-- Data to process follows --

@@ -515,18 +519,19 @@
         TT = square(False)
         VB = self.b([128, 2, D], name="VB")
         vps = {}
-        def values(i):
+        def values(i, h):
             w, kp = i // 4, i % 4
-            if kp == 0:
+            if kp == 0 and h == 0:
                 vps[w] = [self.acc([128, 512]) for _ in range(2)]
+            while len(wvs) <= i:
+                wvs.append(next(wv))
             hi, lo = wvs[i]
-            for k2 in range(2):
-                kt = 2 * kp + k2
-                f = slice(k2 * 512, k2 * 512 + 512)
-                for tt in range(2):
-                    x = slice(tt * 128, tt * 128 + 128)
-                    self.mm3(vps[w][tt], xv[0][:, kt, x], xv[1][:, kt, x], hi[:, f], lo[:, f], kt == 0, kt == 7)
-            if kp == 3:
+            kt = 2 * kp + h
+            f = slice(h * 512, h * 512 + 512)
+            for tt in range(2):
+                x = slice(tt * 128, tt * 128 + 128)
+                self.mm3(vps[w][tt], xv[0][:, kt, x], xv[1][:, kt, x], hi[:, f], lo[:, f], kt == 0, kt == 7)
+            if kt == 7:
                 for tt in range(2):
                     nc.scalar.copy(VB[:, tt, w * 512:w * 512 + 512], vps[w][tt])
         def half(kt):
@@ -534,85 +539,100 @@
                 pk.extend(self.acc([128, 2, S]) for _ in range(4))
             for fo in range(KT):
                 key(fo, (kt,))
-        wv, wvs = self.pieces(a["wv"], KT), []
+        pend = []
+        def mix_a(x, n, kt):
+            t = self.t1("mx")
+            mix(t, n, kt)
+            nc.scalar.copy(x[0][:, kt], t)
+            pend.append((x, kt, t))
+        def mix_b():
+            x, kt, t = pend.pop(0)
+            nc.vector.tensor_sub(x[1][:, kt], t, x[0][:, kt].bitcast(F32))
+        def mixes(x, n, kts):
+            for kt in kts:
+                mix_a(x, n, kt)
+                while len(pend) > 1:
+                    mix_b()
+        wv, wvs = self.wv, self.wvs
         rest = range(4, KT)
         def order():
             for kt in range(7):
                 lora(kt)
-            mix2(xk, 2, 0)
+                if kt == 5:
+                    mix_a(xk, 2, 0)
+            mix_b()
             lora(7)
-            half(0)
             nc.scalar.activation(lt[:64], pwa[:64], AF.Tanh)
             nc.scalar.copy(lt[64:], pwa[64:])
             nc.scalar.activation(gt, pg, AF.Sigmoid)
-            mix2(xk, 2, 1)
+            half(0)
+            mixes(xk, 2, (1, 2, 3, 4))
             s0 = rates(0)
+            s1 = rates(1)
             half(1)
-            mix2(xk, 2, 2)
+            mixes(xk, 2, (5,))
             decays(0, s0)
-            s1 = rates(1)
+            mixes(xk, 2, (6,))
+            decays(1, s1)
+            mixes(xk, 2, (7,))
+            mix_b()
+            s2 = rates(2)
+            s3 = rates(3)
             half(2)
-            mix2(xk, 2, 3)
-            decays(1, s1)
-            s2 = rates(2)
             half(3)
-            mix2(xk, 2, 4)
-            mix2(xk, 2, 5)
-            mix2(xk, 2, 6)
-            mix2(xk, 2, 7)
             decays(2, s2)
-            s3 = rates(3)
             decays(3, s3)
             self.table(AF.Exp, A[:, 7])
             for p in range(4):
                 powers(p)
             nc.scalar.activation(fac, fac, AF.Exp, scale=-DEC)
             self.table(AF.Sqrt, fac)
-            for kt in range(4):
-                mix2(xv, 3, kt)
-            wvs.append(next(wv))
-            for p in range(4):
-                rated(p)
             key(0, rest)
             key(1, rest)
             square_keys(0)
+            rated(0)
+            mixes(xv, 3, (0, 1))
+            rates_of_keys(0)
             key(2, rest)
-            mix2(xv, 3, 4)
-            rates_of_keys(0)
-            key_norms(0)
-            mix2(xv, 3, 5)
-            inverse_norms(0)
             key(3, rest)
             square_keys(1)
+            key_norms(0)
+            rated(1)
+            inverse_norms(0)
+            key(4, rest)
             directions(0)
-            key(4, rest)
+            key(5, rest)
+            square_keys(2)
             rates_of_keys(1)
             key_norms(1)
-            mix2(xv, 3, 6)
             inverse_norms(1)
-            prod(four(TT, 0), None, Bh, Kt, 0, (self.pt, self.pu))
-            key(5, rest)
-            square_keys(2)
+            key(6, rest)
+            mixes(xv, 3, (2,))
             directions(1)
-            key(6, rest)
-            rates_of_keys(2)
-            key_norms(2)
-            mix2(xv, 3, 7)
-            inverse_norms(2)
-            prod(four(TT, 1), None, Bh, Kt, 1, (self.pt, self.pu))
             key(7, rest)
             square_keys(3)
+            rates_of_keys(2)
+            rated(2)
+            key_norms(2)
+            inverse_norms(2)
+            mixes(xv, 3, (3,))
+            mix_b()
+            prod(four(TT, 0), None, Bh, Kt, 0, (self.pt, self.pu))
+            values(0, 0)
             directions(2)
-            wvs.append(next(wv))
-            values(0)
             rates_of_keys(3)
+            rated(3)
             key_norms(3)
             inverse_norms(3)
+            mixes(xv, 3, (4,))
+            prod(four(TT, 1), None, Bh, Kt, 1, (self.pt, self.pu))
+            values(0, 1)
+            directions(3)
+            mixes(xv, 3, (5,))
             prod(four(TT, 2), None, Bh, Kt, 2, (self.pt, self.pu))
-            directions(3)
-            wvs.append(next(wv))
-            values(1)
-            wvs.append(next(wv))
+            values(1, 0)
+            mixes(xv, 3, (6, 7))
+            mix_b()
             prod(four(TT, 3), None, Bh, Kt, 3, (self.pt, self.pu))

-- Data to process concluded --

- _What the exercise asks_
Transcribe all of the entries without altering anything.

- _Answer to this problem_
@@ -515,18 +519,19 @@
         TT = square(False)
         VB = self.b([128, 2, D], name="VB")
         vps = {}
-        def values(i):
+        def values(i, h):
             w, kp = i // 4, i % 4
-            if kp == 0:
+            if kp == 0 and h == 0:
                 vps[w] = [self.acc([128, 512]) for _ in range(2)]
+            while len(wvs) <= i:
+                wvs.append(next(wv))
             hi, lo = wvs[i]
-            for k2 in range(2):
-                kt = 2 * kp + k2
-                f = slice(k2 * 512, k2 * 512 + 512)
-                for tt in range(2):
-                    x = slice(tt * 128, tt * 128 + 128)
-                    self.mm3(vps[w][tt], xv[0][:, kt, x], xv[1][:, kt, x], hi[:, f], lo[:, f], kt == 0, kt == 7)
-            if kp == 3:
+            kt = 2 * kp + h
+            f = slice(h * 512, h * 512 + 512)
+            for tt in range(2):
+                x = slice(tt * 128, tt * 128 + 128)
+                self.mm3(vps[w][tt], xv[0][:, kt, x], xv[1][:, kt, x], hi[:, f], lo[:, f], kt == 0, kt == 7)
+            if kt == 7:
                 for tt in range(2):
                     nc.scalar.copy(VB[:, tt, w * 512:w * 512 + 512], vps[w][tt])
         def half(kt):
@@ -534,85 +539,100 @@
                 pk.extend(self.acc([128, 2, S]) for _ in range(4))
             for fo in range(KT):
                 key(fo, (kt,))
-        wv, wvs = self.pieces(a["wv"], KT), []
+        pend = []
+        def mix_a(x, n, kt):
+            t = self.t1("mx")
+            mix(t, n, kt)
+            nc.scalar.copy(x[0][:, kt], t)
+            pend.append((x, kt, t))
+        def mix_b():
+            x, kt, t = pend.pop(0)
+            nc.vector.tensor_sub(x[1][:, kt], t, x[0][:, kt].bitcast(F32))
+        def mixes(x, n, kts):
+            for kt in kts:
+                mix_a(x, n, kt)
+                while len(pend) > 1:
+                    mix_b()
+        wv, wvs = self.wv, self.wvs
         rest = range(4, KT)
         def order():
             for kt in range(7):
                 lora(kt)
-            mix2(xk, 2, 0)
+                if kt == 5:
+                    mix_a(xk, 2, 0)
+            mix_b()
             lora(7)
-            half(0)
             nc.scalar.activation(lt[:64], pwa[:64], AF.Tanh)
             nc.scalar.copy(lt[64:], pwa[64:])
             nc.scalar.activation(gt, pg, AF.Sigmoid)
-            mix2(xk, 2, 1)
+            half(0)
+            mixes(xk, 2, (1, 2, 3, 4))
             s0 = rates(0)
+            s1 = rates(1)
             half(1)
-            mix2(xk, 2, 2)
+            mixes(xk, 2, (5,))
             decays(0, s0)
-            s1 = rates(1)
+            mixes(xk, 2, (6,))
+            decays(1, s1)
+            mixes(xk, 2, (7,))
+            mix_b()
+            s2 = rates(2)
+            s3 = rates(3)
             half(2)
-            mix2(xk, 2, 3)
-            decays(1, s1)
-            s2 = rates(2)
             half(3)
-            mix2(xk, 2, 4)
-            mix2(xk, 2, 5)
-            mix2(xk, 2, 6)
-            mix2(xk, 2, 7)
             decays(2, s2)
-            s3 = rates(3)
             decays(3, s3)
             self.table(AF.Exp, A[:, 7])
             for p in range(4):
                 powers(p)
             nc.scalar.activation(fac, fac, AF.Exp, scale=-DEC)
             self.table(AF.Sqrt, fac)
-            for kt in range(4):
-                mix2(xv, 3, kt)
-            wvs.append(next(wv))
-            for p in range(4):
-                rated(p)
             key(0, rest)
             key(1, rest)
             square_keys(0)
+            rated(0)
+            mixes(xv, 3, (0, 1))
+            rates_of_keys(0)
             key(2, rest)
-            mix2(xv, 3, 4)
-            rates_of_keys(0)
-            key_norms(0)
-            mix2(xv, 3, 5)
-            inverse_norms(0)
             key(3, rest)
             square_keys(1)
+            key_norms(0)
+            rated(1)
+            inverse_norms(0)
+            key(4, rest)
             directions(0)
-            key(4, rest)
+            key(5, rest)
+            square_keys(2)
             rates_of_keys(1)
             key_norms(1)
-            mix2(xv, 3, 6)
             inverse_norms(1)
-            prod(four(TT, 0), None, Bh, Kt, 0, (self.pt, self.pu))
-            key(5, rest)
-            square_keys(2)
+            key(6, rest)
+            mixes(xv, 3, (2,))
             directions(1)
-            key(6, rest)
-            rates_of_keys(2)
-            key_norms(2)
-            mix2(xv, 3, 7)
-            inverse_norms(2)
-            prod(four(TT, 1), None, Bh, Kt, 1, (self.pt, self.pu))
             key(7, rest)
             square_keys(3)
+            rates_of_keys(2)
+            rated(2)
+            key_norms(2)
+            inverse_norms(2)
+            mixes(xv, 3, (3,))
+            mix_b()
+            prod(four(TT, 0), None, Bh, Kt, 0, (self.pt, self.pu))
+            values(0, 0)
             directions(2)
-            wvs.append(next(wv))
-            values(0)
             rates_of_keys(3)
+            rated(3)
             key_norms(3)
             inverse_norms(3)
+            mixes(xv, 3, (4,))
+            prod(four(TT, 1), None, Bh, Kt, 1, (self.pt, self.pu))
+            values(0, 1)
+            directions(3)
+            mixes(xv, 3, (5,))
             prod(four(TT, 2), None, Bh, Kt, 2, (self.pt, self.pu))
-            directions(3)
-            wvs.append(next(wv))
-            values(1)
-            wvs.append(next(wv))
+            values(1, 0)
+            mixes(xv, 3, (6, 7))
+            mix_b()
             prod(four(TT, 3), None, Bh, Kt, 3, (self.pt, self.pu))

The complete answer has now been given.